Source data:
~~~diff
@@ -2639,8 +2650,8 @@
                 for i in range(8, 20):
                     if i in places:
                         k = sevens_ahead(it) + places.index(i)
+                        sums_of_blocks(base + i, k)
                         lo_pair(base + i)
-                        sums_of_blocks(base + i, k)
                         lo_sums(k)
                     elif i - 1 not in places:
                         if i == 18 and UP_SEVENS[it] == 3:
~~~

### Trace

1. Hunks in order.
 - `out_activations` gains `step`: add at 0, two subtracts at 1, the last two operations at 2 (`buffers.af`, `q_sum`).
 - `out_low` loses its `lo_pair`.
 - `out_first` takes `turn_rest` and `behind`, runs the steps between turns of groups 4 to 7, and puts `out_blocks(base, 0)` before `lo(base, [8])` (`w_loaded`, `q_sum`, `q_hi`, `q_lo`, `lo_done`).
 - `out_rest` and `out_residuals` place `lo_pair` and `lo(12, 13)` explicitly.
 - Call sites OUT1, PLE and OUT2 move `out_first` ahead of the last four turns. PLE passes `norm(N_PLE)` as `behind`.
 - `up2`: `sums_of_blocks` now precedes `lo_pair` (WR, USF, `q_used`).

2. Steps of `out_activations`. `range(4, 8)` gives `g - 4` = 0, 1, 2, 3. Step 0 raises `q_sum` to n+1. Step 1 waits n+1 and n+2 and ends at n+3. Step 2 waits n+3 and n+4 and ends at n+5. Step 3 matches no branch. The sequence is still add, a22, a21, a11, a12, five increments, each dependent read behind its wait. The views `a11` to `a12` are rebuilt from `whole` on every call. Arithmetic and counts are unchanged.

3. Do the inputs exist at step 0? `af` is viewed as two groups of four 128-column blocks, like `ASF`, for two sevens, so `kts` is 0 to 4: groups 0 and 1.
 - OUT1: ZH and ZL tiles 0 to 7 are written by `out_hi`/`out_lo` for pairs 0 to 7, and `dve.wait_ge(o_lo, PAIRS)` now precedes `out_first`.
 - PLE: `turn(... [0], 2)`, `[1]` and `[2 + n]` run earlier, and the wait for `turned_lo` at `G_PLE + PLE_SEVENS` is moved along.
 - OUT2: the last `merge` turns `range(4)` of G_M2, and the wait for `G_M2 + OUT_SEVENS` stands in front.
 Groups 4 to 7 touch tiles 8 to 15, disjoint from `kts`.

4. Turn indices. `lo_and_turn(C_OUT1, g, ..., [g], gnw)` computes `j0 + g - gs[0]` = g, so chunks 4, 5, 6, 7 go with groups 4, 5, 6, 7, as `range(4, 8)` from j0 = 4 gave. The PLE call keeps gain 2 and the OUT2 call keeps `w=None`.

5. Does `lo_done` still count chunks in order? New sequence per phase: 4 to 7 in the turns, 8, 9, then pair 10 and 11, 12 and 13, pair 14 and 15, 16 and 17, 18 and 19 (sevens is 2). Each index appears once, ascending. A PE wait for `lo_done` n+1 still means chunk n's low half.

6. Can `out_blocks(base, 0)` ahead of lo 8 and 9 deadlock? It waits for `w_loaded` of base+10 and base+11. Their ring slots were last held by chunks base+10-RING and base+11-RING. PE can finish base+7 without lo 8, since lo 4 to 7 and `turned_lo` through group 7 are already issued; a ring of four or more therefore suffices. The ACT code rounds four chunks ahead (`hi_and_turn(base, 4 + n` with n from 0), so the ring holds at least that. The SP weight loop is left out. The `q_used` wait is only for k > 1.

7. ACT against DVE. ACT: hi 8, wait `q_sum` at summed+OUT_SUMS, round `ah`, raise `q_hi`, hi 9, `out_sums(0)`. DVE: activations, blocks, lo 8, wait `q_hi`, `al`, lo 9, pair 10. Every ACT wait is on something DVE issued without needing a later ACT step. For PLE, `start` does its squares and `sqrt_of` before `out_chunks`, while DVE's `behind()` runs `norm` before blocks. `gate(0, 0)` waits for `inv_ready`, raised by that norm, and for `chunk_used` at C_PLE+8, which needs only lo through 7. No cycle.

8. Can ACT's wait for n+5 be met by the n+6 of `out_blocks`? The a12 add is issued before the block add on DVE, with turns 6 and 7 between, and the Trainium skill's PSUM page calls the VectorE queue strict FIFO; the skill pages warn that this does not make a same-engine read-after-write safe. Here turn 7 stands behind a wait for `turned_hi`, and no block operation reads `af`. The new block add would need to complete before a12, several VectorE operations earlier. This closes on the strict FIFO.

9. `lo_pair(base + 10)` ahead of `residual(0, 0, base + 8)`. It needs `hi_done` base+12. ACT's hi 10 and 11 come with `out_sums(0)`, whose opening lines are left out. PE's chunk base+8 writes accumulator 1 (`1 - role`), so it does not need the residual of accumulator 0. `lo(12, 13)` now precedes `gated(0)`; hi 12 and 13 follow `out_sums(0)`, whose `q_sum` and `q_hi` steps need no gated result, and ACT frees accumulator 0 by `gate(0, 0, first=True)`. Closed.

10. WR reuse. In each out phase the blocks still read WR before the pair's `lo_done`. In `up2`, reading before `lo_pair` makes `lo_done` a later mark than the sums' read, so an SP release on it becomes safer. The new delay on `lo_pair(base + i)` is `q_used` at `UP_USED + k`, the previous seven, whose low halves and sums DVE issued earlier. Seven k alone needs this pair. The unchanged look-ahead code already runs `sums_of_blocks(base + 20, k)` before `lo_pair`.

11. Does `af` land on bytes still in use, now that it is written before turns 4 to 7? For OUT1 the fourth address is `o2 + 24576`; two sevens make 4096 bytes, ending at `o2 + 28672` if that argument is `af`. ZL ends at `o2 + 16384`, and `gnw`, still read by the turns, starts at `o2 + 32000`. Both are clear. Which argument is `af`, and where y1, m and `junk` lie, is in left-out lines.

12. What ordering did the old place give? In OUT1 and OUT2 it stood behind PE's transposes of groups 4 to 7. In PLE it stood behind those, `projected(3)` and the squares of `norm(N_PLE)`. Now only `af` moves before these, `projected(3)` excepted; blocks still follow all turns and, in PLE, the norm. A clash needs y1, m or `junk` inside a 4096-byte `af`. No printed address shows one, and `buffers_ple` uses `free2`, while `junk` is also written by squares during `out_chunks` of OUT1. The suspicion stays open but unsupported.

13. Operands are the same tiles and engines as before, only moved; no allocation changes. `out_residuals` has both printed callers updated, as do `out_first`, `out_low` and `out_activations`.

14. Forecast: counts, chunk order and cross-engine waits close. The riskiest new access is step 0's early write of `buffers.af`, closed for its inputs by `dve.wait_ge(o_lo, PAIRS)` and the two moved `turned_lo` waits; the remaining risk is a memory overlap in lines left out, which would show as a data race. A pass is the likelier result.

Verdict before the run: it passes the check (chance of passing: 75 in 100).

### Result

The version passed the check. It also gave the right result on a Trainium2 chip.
==
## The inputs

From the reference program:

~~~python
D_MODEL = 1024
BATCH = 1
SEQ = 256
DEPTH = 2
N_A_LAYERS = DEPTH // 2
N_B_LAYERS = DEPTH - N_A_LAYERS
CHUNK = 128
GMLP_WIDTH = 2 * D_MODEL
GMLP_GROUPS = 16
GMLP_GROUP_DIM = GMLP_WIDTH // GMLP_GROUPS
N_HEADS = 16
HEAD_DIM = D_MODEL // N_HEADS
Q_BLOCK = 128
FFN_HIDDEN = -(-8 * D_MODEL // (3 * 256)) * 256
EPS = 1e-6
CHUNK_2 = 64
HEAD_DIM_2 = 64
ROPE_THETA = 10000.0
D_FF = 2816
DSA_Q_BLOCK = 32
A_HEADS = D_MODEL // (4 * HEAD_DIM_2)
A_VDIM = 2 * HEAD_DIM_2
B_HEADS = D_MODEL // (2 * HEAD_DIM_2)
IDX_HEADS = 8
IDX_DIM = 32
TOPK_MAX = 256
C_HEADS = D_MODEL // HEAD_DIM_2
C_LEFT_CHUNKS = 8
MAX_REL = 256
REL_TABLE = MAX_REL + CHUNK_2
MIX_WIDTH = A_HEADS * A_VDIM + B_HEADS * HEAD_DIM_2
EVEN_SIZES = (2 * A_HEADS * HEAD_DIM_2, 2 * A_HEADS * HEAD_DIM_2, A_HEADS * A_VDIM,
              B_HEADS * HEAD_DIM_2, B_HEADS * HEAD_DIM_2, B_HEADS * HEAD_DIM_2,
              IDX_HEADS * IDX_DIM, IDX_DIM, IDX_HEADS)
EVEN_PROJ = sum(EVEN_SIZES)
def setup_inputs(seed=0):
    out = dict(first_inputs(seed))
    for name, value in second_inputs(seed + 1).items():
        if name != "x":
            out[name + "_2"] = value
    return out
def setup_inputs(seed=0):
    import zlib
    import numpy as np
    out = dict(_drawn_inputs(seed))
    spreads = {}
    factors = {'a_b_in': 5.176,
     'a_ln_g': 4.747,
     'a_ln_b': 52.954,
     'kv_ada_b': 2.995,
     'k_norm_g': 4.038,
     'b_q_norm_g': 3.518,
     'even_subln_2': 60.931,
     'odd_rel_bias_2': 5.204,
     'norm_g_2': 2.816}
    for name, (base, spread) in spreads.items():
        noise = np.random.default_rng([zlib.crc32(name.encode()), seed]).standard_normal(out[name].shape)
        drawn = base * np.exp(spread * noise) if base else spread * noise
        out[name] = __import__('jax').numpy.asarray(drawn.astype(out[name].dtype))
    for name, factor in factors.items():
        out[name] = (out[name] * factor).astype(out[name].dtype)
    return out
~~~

WORK INSTRUCTION: Extract every line containing the string "precedes" from the data above.

ANSWER TO THIS PROBLEM:
 - `up2`: `sums_of_blocks` now precedes `lo_pair` (WR, USF, `q_used`).
 - OUT1: ZH and ZL tiles 0 to 7 are written by `out_hi`/`out_lo` for pairs 0 to 7, and `dve.wait_ge(o_lo, PAIRS)` now precedes `out_first`.
9. `lo_pair(base + 10)` ahead of `residual(0, 0, base + 8)`. It needs `hi_done` base+12. ACT's hi 10 and 11 come with `out_sums(0)`, whose opening lines are left out. PE's chunk base+8 writes accumulator 1 (`1 - role`), so it does not need the residual of accumulator 0. `lo(12, 13)` now precedes `gated(0)`; hi 12 and 13 follow `out_sums(0)`, whose `q_sum` and `q_hi` steps need no gated result, and ACT frees accumulator 0 by `gate(0, 0, first=True)`. Closed.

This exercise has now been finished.